THE TASK – Extract all lines from the data beneath that include the word "spans".

DATA –
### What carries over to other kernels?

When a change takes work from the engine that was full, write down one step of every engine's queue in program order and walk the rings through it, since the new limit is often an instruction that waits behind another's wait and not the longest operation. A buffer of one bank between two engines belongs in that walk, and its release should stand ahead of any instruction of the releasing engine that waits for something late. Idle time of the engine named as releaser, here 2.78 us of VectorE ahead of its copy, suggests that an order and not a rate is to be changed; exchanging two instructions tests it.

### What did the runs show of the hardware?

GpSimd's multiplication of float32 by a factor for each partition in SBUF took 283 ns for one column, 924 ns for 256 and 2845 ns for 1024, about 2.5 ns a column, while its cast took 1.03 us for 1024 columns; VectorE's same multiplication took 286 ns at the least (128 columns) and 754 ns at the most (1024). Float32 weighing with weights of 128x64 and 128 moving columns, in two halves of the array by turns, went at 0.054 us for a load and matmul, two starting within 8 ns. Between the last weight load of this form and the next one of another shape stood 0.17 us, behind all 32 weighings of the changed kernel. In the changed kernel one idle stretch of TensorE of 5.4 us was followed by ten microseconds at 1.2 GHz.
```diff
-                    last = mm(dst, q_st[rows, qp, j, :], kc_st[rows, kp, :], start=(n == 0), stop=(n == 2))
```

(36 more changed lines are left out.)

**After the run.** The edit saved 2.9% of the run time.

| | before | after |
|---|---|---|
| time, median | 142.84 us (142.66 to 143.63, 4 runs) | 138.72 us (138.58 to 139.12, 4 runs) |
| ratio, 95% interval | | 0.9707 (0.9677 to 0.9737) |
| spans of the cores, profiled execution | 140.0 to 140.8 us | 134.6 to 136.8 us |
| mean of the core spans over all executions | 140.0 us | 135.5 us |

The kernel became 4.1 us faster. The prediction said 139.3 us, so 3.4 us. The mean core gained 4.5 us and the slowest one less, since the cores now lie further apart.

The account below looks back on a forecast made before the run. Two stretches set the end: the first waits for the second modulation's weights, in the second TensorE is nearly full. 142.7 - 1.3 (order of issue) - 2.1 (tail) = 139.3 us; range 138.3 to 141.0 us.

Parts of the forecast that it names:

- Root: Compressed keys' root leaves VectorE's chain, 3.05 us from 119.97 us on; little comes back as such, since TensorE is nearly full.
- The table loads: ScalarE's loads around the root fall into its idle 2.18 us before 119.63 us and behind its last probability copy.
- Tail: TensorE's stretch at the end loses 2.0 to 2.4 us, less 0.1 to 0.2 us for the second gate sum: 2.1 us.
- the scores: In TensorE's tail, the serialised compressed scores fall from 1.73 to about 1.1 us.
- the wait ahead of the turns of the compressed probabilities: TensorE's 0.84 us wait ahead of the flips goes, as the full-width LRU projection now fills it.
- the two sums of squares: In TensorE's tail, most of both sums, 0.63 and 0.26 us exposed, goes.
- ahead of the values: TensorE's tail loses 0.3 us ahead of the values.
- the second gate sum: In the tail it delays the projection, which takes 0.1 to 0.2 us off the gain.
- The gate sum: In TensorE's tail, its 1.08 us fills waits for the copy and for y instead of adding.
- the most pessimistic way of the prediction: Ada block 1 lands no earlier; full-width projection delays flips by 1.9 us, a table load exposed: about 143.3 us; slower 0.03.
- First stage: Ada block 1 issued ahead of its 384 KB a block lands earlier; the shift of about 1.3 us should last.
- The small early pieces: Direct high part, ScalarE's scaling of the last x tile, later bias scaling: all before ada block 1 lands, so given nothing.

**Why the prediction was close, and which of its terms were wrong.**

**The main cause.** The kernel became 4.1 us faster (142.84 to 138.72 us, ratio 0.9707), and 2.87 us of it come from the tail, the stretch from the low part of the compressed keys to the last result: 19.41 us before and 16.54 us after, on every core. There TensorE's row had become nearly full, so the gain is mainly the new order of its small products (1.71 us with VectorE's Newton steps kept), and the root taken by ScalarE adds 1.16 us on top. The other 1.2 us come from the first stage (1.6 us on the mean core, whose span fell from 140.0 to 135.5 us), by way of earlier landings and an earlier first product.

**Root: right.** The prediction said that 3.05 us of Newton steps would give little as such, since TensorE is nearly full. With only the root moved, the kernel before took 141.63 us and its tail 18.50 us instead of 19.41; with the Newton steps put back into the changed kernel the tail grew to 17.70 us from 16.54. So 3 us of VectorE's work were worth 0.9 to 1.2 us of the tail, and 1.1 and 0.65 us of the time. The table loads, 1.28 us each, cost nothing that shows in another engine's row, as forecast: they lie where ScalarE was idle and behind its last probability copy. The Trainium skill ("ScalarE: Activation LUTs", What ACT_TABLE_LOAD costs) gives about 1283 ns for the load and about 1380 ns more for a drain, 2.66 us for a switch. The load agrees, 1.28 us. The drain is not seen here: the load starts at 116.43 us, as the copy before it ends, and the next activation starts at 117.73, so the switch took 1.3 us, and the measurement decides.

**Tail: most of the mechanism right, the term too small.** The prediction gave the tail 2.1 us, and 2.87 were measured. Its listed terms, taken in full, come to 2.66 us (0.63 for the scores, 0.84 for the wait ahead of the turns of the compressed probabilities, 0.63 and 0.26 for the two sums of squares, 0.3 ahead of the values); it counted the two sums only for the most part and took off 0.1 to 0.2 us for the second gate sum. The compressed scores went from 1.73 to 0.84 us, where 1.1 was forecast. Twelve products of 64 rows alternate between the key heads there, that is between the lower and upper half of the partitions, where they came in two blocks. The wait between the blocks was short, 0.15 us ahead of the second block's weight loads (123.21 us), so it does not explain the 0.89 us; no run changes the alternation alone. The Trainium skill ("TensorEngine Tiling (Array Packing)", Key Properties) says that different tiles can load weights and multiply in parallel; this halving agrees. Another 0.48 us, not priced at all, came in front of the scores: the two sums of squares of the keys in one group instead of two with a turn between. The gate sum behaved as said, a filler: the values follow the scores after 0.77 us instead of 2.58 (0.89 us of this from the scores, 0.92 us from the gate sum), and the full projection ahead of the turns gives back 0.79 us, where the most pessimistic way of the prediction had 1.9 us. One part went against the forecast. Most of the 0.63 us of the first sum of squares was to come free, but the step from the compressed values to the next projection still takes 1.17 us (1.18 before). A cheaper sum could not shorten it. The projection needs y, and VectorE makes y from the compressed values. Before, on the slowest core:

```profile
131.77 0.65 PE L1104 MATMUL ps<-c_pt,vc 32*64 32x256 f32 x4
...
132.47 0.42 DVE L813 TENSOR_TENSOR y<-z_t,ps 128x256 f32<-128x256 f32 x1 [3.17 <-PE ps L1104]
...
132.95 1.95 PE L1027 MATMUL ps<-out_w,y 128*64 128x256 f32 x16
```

RESULT BELOW –
| spans of the cores, profiled execution | 140.0 to 140.8 us | 134.6 to 136.8 us |
| mean of the core spans over all executions | 140.0 us | 135.5 us |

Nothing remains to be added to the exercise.